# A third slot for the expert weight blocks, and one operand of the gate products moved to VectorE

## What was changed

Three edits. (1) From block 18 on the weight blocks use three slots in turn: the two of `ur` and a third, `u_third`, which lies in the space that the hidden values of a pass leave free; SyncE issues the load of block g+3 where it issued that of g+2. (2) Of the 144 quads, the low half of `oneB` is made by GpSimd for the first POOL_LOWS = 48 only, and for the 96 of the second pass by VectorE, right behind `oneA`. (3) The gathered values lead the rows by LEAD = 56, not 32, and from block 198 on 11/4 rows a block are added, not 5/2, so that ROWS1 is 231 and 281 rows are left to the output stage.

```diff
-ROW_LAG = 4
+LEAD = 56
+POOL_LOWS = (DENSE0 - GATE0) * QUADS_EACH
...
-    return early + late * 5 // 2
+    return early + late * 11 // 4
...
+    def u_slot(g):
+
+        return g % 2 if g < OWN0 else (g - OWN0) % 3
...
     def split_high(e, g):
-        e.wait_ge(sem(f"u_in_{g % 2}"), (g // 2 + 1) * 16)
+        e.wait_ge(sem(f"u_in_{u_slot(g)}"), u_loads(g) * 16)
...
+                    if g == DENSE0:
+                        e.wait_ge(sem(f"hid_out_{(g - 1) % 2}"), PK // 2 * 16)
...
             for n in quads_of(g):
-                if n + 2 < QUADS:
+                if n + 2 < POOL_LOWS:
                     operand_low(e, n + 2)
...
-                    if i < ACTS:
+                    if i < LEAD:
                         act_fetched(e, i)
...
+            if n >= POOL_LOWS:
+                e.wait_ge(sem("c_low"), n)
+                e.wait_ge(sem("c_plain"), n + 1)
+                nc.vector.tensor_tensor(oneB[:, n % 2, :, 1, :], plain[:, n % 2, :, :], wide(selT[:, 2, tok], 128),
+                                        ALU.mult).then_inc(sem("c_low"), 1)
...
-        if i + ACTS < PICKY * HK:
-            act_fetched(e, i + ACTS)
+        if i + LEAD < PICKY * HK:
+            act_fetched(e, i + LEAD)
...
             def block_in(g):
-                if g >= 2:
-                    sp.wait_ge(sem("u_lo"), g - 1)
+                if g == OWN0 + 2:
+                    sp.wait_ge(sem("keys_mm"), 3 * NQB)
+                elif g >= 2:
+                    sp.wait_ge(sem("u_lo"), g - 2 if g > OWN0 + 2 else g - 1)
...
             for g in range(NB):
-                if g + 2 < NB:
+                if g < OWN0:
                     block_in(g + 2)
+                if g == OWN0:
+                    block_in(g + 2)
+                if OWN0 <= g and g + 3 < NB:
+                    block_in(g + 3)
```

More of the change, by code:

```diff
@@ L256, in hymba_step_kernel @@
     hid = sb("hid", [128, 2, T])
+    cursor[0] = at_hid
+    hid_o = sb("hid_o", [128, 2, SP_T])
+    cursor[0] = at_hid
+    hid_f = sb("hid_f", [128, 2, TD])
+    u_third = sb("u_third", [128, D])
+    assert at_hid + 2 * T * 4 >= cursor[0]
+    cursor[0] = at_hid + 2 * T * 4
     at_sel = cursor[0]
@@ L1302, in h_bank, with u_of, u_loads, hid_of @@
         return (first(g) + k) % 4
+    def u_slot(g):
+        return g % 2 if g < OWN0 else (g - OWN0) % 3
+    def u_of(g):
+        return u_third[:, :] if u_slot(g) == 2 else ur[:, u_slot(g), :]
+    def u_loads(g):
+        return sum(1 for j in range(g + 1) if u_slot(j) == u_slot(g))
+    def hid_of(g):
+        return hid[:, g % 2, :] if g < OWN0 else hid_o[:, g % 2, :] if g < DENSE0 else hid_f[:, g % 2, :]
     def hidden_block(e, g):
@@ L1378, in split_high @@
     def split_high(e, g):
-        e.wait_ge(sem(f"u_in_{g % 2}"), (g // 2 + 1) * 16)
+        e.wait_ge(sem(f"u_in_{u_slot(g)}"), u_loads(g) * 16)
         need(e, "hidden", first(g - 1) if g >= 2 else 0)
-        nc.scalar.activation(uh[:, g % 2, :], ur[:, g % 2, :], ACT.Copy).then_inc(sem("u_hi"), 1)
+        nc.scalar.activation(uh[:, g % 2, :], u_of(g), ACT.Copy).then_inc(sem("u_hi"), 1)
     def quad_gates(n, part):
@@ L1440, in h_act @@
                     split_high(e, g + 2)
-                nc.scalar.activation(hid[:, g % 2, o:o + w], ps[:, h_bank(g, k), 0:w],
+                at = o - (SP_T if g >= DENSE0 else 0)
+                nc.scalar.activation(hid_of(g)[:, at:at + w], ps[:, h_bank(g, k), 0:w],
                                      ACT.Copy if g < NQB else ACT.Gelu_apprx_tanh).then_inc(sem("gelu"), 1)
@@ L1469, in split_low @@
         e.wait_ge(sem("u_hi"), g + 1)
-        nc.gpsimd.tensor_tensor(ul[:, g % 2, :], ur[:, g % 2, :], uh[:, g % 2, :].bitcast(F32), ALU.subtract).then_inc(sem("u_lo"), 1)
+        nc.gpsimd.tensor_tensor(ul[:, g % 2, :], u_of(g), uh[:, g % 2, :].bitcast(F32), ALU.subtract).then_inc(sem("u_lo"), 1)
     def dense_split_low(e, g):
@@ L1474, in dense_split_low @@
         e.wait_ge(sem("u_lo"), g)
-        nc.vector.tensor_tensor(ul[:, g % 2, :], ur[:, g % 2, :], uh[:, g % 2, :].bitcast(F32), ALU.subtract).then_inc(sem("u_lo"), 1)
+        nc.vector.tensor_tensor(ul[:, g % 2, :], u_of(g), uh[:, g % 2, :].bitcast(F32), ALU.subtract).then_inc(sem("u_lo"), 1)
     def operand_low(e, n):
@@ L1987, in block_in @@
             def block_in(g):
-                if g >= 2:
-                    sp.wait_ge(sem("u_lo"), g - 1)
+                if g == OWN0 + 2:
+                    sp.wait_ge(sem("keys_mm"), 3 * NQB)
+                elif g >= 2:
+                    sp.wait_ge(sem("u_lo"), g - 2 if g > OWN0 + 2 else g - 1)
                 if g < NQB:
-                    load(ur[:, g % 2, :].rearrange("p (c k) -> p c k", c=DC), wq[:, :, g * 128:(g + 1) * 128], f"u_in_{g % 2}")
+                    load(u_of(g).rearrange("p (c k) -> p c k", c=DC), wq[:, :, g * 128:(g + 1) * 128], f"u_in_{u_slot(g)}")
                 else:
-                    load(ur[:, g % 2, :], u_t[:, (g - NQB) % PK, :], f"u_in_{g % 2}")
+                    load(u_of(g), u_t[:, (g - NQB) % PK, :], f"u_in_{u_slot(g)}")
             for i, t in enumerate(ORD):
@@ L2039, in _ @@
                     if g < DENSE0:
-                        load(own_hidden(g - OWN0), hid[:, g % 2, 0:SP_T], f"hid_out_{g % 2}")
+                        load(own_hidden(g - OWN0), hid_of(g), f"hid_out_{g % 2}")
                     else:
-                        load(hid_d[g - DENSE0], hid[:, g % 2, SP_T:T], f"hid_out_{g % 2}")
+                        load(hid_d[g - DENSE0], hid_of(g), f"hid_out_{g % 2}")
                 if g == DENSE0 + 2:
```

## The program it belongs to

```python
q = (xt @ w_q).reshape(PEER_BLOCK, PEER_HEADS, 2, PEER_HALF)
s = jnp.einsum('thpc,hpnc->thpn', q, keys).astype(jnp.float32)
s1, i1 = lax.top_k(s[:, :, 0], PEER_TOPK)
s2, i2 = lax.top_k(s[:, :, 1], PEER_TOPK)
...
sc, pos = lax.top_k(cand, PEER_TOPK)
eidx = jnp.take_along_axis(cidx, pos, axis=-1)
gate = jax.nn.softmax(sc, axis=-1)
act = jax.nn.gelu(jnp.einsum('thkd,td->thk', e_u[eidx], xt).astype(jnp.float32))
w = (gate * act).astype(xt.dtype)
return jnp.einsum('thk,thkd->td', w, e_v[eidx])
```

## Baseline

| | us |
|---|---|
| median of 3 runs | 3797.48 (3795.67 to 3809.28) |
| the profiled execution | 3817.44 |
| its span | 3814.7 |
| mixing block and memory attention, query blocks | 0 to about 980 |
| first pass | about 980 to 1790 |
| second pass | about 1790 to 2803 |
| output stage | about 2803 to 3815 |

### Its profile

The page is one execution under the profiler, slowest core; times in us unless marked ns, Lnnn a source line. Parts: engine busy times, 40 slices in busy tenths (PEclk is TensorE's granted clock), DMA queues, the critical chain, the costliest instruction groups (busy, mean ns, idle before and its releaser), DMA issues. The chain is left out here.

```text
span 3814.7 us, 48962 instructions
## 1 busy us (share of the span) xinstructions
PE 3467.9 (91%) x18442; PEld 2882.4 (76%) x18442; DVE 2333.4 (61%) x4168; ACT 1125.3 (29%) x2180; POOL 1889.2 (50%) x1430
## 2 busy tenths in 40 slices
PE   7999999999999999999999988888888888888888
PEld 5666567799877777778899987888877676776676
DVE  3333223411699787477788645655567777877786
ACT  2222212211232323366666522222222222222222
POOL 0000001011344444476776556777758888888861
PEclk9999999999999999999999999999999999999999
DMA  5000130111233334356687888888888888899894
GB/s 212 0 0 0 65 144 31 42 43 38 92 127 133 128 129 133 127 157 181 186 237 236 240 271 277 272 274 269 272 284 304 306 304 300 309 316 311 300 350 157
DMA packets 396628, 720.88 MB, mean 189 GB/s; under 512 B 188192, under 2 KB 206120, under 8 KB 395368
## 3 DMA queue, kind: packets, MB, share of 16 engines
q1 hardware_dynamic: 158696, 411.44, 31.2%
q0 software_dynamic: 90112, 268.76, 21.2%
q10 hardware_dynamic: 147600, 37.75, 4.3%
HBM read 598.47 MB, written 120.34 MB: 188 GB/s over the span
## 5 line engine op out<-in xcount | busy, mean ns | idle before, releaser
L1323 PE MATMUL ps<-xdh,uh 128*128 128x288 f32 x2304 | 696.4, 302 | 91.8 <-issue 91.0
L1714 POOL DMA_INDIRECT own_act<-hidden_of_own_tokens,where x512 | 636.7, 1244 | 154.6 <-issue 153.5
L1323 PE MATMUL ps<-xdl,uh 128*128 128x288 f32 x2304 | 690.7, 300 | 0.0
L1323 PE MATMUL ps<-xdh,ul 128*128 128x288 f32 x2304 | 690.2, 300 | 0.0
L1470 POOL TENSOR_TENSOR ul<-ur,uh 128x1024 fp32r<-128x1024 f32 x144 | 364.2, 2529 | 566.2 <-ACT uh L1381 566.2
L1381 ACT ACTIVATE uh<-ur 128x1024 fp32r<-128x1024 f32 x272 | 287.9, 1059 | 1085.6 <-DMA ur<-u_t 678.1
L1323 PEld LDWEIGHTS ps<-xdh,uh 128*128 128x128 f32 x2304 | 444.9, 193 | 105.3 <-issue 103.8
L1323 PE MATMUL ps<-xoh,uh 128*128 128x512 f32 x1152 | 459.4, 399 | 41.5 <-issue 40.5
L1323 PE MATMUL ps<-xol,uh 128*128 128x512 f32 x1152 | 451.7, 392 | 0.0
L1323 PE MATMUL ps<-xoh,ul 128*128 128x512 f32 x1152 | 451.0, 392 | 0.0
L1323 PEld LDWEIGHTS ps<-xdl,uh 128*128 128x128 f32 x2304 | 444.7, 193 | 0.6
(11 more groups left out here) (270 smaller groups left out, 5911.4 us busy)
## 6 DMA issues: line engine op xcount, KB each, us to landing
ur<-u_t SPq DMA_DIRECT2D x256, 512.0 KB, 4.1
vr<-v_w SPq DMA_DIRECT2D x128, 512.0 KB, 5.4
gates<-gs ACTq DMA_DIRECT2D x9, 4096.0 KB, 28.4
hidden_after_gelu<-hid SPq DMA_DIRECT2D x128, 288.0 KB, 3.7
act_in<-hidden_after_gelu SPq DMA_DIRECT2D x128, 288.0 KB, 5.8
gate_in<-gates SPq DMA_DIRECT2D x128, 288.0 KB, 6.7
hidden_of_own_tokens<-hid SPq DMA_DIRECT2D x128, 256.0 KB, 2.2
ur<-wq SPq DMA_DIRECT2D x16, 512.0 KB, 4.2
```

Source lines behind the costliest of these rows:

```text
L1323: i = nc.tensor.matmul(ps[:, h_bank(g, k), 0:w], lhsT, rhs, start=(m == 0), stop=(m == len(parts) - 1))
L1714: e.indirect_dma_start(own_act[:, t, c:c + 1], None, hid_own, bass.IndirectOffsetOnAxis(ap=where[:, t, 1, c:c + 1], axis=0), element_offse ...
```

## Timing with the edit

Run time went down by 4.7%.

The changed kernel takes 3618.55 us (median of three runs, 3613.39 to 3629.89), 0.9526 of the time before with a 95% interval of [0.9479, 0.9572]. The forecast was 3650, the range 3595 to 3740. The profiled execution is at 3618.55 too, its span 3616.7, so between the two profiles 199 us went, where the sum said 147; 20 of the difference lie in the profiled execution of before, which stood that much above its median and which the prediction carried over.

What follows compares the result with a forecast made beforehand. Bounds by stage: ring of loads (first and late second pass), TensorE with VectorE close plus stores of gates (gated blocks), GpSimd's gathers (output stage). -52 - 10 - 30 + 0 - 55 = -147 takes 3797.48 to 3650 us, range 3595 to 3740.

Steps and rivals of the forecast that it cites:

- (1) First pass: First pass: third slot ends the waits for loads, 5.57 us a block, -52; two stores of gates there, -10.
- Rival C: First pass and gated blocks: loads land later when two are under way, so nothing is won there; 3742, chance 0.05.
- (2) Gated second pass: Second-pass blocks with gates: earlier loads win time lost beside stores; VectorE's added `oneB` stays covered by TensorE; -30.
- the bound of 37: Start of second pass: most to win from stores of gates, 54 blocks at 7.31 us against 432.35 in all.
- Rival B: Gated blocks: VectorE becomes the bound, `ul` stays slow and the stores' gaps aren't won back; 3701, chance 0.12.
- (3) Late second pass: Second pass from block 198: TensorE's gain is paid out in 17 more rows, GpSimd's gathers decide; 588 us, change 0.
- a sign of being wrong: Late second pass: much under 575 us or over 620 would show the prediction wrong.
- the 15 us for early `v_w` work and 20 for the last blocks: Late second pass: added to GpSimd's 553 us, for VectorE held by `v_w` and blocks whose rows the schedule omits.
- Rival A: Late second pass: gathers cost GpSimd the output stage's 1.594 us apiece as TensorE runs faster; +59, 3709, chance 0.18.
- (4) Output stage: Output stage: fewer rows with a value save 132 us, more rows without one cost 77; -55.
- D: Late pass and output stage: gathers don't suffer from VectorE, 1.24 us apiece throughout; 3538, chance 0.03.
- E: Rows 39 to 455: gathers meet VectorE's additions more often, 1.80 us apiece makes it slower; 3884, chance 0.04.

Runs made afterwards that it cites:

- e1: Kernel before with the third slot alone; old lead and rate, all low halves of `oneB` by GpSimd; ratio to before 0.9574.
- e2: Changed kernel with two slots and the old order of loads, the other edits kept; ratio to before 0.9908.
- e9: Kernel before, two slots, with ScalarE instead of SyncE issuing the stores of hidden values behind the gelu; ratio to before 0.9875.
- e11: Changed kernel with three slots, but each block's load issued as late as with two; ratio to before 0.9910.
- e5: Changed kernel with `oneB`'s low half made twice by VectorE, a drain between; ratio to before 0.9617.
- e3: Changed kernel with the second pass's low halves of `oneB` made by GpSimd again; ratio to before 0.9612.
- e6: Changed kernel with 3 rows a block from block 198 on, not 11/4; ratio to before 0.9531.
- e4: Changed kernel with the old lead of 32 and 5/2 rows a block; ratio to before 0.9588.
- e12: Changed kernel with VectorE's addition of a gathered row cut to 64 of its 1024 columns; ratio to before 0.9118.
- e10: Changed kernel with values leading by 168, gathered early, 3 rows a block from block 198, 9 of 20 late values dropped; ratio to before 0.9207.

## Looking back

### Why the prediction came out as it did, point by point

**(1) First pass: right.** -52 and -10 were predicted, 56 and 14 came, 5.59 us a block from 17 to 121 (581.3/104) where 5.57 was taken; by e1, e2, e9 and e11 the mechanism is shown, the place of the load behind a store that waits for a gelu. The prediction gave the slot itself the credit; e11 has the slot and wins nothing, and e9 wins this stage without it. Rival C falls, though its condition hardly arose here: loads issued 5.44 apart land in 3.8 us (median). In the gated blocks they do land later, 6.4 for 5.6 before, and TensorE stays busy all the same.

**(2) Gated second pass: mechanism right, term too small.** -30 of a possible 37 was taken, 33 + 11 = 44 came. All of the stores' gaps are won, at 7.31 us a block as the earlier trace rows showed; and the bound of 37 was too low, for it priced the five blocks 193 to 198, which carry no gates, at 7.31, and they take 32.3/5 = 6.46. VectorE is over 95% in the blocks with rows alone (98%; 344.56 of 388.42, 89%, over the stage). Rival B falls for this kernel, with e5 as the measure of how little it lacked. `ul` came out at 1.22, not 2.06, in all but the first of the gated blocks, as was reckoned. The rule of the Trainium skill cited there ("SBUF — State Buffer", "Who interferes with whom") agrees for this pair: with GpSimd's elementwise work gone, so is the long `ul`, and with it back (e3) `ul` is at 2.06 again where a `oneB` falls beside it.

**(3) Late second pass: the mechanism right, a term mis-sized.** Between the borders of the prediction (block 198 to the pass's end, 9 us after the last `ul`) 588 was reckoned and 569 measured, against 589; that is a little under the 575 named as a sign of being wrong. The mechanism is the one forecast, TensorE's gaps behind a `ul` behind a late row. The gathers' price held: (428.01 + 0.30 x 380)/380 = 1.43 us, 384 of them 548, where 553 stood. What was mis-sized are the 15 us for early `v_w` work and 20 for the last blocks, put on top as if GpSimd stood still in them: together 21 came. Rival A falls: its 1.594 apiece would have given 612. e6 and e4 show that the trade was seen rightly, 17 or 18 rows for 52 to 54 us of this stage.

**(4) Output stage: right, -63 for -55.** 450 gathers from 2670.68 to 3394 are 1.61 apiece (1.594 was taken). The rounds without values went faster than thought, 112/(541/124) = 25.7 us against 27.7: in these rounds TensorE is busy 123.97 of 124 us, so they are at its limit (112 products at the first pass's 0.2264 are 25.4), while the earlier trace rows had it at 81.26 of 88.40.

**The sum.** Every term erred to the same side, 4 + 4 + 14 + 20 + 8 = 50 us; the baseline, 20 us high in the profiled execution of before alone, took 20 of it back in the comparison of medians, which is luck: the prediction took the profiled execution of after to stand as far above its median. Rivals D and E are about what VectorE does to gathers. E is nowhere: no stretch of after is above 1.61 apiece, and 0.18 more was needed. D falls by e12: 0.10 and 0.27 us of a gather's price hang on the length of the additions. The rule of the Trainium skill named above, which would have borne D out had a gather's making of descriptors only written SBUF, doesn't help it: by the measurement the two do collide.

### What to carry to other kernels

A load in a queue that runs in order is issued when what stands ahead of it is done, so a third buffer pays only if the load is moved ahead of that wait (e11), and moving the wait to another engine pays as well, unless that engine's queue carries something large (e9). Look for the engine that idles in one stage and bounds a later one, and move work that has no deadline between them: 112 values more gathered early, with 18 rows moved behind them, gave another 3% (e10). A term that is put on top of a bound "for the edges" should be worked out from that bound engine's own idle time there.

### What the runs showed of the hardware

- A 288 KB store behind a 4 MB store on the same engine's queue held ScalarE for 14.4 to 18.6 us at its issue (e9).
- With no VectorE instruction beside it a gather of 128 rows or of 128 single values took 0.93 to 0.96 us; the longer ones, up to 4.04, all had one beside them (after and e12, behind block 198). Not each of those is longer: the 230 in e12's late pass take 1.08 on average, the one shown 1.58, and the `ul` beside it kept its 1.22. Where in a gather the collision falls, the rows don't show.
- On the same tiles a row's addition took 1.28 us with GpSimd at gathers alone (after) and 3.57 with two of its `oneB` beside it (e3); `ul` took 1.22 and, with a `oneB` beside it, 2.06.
::::
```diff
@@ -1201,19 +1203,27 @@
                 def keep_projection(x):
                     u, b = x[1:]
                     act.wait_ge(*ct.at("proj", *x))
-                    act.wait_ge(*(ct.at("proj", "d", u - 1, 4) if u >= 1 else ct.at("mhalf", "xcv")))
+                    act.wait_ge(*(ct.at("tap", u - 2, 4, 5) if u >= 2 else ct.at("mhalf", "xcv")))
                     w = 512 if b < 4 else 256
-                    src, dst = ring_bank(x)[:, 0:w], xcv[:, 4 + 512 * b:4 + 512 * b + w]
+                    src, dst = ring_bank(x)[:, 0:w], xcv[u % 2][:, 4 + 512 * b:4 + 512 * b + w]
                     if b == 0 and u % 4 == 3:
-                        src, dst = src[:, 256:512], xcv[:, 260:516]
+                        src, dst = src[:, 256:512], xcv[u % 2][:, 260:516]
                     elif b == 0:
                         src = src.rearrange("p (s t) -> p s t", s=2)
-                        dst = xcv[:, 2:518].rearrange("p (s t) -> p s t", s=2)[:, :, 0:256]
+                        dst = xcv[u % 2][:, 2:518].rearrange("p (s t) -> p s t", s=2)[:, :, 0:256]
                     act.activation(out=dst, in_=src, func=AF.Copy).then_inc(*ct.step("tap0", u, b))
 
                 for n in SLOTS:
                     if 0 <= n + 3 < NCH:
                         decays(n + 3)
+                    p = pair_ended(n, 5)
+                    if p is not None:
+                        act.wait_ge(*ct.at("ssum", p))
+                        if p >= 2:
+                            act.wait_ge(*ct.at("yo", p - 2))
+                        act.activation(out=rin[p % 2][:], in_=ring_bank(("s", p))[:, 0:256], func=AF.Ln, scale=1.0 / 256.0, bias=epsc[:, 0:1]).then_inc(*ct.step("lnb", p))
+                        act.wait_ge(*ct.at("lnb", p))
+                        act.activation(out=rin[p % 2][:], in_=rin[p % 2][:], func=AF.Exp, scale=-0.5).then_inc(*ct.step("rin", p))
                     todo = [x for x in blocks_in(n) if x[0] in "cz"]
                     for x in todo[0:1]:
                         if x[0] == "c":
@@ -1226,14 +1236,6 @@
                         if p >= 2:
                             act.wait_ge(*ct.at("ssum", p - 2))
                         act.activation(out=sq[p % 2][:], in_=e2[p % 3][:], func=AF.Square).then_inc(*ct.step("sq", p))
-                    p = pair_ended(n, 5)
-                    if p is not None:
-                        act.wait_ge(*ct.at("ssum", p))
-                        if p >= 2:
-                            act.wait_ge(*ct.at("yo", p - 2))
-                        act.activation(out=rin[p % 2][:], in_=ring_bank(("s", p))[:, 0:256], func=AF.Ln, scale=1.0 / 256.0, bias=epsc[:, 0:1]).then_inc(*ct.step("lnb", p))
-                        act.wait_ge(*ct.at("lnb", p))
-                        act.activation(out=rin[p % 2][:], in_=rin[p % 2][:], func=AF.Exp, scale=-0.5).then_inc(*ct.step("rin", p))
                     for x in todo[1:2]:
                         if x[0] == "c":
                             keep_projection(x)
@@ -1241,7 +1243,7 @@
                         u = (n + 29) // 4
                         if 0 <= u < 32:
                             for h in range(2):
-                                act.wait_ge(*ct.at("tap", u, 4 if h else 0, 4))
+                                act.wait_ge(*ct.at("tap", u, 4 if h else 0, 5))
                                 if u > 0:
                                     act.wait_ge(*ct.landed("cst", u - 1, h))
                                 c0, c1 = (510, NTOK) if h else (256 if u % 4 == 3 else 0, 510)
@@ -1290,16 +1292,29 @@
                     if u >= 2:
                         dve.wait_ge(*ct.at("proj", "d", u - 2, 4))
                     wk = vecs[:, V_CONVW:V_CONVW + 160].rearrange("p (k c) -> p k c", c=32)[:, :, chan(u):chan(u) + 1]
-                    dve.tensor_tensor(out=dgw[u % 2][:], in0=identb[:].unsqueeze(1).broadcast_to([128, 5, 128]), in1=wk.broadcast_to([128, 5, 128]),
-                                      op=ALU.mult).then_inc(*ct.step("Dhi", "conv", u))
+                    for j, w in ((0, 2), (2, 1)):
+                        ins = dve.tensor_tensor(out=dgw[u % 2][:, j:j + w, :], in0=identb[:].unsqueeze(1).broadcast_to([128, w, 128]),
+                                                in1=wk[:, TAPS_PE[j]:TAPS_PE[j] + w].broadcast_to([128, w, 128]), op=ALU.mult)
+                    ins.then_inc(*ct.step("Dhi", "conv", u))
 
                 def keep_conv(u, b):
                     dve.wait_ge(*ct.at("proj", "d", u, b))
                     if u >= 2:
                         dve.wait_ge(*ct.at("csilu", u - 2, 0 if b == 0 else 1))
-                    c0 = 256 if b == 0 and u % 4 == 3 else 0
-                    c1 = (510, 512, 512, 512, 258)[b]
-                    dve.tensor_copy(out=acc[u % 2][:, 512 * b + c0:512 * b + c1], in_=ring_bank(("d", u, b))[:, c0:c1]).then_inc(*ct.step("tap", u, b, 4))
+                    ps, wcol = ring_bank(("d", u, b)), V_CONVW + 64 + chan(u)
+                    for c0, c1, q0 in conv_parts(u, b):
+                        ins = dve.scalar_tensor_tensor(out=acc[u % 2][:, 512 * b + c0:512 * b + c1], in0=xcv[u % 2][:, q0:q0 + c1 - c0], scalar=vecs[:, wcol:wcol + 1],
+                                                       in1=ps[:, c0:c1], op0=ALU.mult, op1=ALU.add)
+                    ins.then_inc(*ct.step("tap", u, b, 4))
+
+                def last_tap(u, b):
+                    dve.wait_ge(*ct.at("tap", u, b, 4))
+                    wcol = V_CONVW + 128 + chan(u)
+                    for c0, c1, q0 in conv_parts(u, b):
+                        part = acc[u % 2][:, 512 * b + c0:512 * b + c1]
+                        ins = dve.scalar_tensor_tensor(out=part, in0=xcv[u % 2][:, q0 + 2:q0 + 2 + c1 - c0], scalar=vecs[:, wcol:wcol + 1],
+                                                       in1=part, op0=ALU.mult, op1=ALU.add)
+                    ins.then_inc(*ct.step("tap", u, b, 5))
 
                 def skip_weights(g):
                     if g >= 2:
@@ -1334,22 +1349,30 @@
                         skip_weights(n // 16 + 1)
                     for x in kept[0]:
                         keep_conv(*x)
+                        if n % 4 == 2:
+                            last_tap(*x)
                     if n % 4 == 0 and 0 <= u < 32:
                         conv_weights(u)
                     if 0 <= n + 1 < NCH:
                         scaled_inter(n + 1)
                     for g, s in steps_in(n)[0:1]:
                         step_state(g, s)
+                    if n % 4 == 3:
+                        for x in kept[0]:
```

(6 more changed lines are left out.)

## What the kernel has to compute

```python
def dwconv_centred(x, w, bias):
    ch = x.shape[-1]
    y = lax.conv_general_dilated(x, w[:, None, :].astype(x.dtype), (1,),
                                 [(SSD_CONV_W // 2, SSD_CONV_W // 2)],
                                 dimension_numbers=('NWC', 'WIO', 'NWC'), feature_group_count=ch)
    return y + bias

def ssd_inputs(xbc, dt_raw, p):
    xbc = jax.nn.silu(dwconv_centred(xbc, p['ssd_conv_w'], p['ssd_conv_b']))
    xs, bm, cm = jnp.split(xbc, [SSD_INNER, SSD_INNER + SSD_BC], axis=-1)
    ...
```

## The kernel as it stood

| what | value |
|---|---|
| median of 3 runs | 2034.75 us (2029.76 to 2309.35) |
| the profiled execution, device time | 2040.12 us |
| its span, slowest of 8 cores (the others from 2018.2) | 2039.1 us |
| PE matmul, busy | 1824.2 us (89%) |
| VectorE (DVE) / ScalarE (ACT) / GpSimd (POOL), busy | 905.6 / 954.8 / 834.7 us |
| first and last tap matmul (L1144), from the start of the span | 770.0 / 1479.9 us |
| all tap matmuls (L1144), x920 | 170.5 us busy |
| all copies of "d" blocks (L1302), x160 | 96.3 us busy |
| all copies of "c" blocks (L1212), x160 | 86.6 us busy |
::::
Look above for the line that contains "Source lines behind". Starting there, transcribe every line exactly until you have copied the line that contains "Run time went down by 4.7%.".

Source lines behind the costliest of these rows:

```text
L1323: i = nc.tensor.matmul(ps[:, h_bank(g, k), 0:w], lhsT, rhs, start=(m == 0), stop=(m == len(parts) - 1))
L1714: e.indirect_dma_start(own_act[:, t, c:c + 1], None, hid_own, bass.IndirectOffsetOnAxis(ap=where[:, t, 1, c:c + 1], axis=0), element_offse ...
```

## Timing with the edit

Run time went down by 4.7%.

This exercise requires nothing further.